Collection entries:

--- START ---

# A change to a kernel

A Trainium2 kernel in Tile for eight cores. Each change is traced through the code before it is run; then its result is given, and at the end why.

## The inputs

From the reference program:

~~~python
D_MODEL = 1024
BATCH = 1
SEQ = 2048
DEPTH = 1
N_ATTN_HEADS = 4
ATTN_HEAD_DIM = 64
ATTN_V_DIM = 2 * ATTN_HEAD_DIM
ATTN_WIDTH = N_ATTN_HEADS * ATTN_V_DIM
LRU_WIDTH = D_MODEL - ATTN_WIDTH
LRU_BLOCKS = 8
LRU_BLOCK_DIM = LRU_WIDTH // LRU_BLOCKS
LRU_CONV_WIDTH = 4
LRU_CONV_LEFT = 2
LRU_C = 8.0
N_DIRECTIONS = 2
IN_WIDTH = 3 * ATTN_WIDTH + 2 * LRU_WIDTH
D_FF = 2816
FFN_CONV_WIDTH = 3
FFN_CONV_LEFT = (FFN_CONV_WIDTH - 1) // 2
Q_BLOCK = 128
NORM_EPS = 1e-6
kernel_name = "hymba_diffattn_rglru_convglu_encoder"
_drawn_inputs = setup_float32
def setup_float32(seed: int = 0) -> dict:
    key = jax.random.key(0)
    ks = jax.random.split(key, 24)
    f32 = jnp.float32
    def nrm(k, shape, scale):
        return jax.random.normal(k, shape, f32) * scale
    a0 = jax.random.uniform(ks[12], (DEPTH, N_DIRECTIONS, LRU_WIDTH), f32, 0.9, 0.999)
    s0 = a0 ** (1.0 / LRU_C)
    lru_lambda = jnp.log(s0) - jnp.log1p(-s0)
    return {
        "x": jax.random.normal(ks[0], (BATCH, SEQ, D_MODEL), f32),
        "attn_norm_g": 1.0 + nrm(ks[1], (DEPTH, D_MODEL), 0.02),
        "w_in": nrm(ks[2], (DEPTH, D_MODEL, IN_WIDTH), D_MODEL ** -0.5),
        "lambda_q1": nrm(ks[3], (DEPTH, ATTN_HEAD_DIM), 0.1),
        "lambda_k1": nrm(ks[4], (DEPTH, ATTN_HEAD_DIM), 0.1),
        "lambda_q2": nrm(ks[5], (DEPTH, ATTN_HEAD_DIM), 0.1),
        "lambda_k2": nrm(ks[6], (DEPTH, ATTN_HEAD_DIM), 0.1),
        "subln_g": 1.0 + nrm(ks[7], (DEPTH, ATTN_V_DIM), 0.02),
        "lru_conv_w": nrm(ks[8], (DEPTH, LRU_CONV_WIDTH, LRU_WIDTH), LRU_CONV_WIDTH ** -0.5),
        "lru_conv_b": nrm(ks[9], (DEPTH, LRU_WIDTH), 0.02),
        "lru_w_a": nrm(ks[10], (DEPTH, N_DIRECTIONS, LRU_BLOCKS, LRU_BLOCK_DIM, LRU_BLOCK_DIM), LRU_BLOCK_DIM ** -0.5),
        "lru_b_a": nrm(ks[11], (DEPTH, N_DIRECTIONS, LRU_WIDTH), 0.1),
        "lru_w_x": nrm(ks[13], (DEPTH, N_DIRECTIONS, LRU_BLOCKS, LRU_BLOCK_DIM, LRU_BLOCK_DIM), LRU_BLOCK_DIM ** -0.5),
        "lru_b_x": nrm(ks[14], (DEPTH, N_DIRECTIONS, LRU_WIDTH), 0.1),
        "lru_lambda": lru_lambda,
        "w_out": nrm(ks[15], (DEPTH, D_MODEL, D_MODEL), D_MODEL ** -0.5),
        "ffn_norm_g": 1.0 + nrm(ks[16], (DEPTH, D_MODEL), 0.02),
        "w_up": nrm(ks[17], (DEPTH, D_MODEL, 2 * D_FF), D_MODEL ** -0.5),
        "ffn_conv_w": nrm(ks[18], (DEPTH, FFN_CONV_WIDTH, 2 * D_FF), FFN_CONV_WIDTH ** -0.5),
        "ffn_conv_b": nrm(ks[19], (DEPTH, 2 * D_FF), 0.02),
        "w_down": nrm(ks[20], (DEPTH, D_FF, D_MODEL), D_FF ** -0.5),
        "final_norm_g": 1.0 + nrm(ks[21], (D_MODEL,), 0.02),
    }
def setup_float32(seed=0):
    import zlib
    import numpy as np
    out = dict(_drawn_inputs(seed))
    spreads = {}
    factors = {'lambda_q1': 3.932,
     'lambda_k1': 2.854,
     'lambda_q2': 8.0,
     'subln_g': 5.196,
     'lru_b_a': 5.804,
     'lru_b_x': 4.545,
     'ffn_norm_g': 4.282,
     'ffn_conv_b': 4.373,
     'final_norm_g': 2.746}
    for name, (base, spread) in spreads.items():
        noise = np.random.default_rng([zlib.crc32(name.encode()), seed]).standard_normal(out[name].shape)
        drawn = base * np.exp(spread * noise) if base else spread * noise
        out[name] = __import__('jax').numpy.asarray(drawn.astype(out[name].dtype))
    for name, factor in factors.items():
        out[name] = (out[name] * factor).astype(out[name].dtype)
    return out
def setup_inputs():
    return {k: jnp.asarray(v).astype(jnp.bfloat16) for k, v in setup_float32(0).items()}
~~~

--- END ---

◆ Assigned task
Wherever the word "items" appears in the records above, copy that line.

◆ Answer to this task
    for name, (base, spread) in spreads.items():
    for name, factor in factors.items():
    return {k: jnp.asarray(v).astype(jnp.bfloat16) for k, v in setup_float32(0).items()}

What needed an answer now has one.